-- Work to complete --
From the records below, print exactly the lines starting at the one containing "9. ACT order" and ending at the one containing "the printed order.", ends included, and nothing else.

-- Data records --
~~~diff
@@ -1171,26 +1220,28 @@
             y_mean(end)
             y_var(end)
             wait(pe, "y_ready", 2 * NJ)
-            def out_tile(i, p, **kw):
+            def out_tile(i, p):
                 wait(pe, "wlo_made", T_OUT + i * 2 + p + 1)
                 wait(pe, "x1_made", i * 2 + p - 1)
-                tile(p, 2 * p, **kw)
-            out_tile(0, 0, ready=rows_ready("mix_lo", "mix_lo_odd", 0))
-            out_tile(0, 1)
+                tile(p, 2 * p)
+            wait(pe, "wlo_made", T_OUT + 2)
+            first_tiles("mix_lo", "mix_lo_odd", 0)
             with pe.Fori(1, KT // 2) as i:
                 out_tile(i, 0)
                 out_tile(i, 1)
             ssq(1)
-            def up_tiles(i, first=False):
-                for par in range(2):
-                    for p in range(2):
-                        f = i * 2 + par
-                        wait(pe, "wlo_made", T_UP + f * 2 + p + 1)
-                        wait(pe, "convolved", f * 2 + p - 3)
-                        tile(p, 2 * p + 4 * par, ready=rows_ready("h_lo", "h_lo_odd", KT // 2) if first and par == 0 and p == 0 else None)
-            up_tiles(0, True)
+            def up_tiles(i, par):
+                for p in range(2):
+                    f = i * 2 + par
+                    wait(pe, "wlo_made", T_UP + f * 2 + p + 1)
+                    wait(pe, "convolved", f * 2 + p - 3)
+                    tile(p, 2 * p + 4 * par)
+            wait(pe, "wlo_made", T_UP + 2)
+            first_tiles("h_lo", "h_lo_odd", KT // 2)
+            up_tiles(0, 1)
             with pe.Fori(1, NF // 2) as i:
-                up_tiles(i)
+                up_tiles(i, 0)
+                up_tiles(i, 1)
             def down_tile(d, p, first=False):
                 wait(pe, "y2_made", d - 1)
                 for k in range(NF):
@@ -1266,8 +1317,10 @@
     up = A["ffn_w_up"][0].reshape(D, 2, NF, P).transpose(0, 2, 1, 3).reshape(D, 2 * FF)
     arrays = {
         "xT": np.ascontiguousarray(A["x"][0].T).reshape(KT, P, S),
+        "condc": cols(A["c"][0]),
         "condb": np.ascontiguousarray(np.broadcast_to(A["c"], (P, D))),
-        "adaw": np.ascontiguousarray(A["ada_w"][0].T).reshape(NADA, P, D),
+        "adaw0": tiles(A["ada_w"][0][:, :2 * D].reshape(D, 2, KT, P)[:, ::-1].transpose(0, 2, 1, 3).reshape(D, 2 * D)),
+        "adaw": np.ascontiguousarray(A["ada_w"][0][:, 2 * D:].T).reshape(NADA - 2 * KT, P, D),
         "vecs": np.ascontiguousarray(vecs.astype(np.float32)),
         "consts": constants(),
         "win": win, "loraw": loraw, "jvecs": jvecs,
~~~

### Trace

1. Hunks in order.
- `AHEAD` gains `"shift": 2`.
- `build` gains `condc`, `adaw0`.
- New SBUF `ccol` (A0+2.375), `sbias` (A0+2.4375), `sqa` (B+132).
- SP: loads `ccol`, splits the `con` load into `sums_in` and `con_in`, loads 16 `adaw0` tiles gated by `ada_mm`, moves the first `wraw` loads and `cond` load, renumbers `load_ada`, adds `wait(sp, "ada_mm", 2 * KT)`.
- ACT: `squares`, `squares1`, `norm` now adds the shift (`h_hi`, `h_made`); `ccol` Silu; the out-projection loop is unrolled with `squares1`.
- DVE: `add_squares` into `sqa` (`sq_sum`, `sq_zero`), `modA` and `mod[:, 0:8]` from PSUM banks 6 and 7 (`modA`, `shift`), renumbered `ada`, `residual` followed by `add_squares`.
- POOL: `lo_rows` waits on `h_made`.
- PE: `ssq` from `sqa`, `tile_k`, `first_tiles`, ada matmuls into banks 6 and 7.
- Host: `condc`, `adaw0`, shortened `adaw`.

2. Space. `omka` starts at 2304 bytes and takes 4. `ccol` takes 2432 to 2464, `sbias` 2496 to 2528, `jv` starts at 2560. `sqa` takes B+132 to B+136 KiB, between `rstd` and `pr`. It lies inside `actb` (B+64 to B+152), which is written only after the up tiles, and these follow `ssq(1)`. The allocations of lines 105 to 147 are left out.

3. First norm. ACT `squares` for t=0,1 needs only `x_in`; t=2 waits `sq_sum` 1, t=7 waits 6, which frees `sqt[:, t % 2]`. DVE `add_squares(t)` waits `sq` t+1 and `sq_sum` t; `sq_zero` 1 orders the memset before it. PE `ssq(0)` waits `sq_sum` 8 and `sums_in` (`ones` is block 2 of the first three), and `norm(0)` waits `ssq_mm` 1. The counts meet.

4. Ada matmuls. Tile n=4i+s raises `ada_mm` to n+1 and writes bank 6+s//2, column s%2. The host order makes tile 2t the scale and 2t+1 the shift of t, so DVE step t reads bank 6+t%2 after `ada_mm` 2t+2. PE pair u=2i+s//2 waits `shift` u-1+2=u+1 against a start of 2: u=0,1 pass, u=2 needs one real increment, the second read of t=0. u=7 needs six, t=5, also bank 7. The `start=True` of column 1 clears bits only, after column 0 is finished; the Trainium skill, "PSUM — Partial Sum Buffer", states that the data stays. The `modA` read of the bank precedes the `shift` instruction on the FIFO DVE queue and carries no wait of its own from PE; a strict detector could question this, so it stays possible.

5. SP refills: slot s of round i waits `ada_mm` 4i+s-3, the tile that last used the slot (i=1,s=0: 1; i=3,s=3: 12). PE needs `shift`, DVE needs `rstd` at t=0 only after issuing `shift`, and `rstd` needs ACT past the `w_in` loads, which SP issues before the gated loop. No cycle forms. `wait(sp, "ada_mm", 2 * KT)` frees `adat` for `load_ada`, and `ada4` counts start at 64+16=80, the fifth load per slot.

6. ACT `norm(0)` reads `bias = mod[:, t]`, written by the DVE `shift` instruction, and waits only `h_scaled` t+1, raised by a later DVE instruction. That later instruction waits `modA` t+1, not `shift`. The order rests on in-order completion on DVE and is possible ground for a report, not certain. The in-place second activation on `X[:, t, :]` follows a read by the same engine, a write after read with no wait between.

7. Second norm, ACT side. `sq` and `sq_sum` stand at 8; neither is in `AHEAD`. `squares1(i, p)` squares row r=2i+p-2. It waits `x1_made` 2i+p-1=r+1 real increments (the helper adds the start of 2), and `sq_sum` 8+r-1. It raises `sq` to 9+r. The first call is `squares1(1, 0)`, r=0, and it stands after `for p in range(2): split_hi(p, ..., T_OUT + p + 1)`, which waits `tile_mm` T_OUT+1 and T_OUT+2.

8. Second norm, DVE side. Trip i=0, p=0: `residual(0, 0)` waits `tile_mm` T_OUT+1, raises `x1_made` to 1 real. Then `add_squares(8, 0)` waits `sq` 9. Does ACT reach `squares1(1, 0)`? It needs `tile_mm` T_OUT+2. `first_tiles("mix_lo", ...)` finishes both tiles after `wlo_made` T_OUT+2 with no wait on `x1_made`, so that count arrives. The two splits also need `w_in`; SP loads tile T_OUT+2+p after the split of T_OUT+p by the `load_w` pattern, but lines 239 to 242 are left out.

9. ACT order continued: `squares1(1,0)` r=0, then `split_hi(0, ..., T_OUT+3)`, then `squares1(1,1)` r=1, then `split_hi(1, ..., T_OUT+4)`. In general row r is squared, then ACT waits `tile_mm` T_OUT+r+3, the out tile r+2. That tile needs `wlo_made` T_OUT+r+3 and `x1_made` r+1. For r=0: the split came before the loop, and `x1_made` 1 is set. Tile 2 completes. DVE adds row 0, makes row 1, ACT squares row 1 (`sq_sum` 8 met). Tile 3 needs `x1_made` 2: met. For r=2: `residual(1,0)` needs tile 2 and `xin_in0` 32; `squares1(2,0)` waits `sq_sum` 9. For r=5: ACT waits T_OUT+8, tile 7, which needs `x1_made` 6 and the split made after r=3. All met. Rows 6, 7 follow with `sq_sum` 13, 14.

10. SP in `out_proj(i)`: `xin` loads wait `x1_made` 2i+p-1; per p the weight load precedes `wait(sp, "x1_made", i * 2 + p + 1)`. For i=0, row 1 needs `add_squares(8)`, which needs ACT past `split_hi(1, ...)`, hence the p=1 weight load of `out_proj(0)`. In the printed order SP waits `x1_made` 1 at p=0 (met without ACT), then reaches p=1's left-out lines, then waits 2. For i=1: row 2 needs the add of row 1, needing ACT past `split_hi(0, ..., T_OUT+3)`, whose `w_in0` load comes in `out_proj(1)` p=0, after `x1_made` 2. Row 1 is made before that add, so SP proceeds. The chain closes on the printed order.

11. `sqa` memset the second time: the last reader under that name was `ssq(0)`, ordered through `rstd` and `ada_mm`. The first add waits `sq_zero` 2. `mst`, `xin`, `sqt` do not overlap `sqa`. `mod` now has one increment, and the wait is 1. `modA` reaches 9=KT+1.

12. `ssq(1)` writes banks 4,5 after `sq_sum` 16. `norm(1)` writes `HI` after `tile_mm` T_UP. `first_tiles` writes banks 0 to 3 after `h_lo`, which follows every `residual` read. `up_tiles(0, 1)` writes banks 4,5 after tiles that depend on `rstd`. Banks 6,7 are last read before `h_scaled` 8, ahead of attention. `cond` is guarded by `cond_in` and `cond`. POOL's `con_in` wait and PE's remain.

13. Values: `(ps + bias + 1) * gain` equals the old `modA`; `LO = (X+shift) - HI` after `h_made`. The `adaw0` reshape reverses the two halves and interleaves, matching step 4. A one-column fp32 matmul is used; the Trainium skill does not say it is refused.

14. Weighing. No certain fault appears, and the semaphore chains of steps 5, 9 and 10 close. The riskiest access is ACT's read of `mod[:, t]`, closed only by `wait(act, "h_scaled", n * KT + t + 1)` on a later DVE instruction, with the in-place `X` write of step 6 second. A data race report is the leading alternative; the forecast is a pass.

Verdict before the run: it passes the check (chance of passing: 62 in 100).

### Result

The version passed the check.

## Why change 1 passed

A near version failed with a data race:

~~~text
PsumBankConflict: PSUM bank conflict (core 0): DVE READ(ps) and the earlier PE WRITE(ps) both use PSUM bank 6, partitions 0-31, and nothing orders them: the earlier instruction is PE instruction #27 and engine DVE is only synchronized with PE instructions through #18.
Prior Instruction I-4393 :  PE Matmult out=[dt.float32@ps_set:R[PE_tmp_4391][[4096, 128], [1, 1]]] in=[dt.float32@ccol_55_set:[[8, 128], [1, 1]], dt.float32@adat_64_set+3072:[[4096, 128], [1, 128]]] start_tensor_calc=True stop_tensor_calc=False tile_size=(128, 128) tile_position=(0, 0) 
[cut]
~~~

-- Reply to the exercise --
9. ACT order continued: `squares1(1,0)` r=0, then `split_hi(0, ..., T_OUT+3)`, then `squares1(1,1)` r=1, then `split_hi(1, ..., T_OUT+4)`. In general row r is squared, then ACT waits `tile_mm` T_OUT+r+3, the out tile r+2. That tile needs `wlo_made` T_OUT+r+3 and `x1_made` r+1. For r=0: the split came before the loop, and `x1_made` 1 is set. Tile 2 completes. DVE adds row 0, makes row 1, ACT squares row 1 (`sq_sum` 8 met). Tile 3 needs `x1_made` 2: met. For r=2: `residual(1,0)` needs tile 2 and `xin_in0` 32; `squares1(2,0)` waits `sq_sum` 9. For r=5: ACT waits T_OUT+8, tile 7, which needs `x1_made` 6 and the split made after r=3. All met. Rows 6, 7 follow with `sq_sum` 13, 14.

10. SP in `out_proj(i)`: `xin` loads wait `x1_made` 2i+p-1; per p the weight load precedes `wait(sp, "x1_made", i * 2 + p + 1)`. For i=0, row 1 needs `add_squares(8)`, which needs ACT past `split_hi(1, ...)`, hence the p=1 weight load of `out_proj(0)`. In the printed order SP waits `x1_made` 1 at p=0 (met without ACT), then reaches p=1's left-out lines, then waits 2. For i=1: row 2 needs the add of row 1, needing ACT past `split_hi(0, ..., T_OUT+3)`, whose `w_in0` load comes in `out_proj(1)` p=0, after `x1_made` 2. Row 1 is made before that add, so SP proceeds. The chain closes on the printed order.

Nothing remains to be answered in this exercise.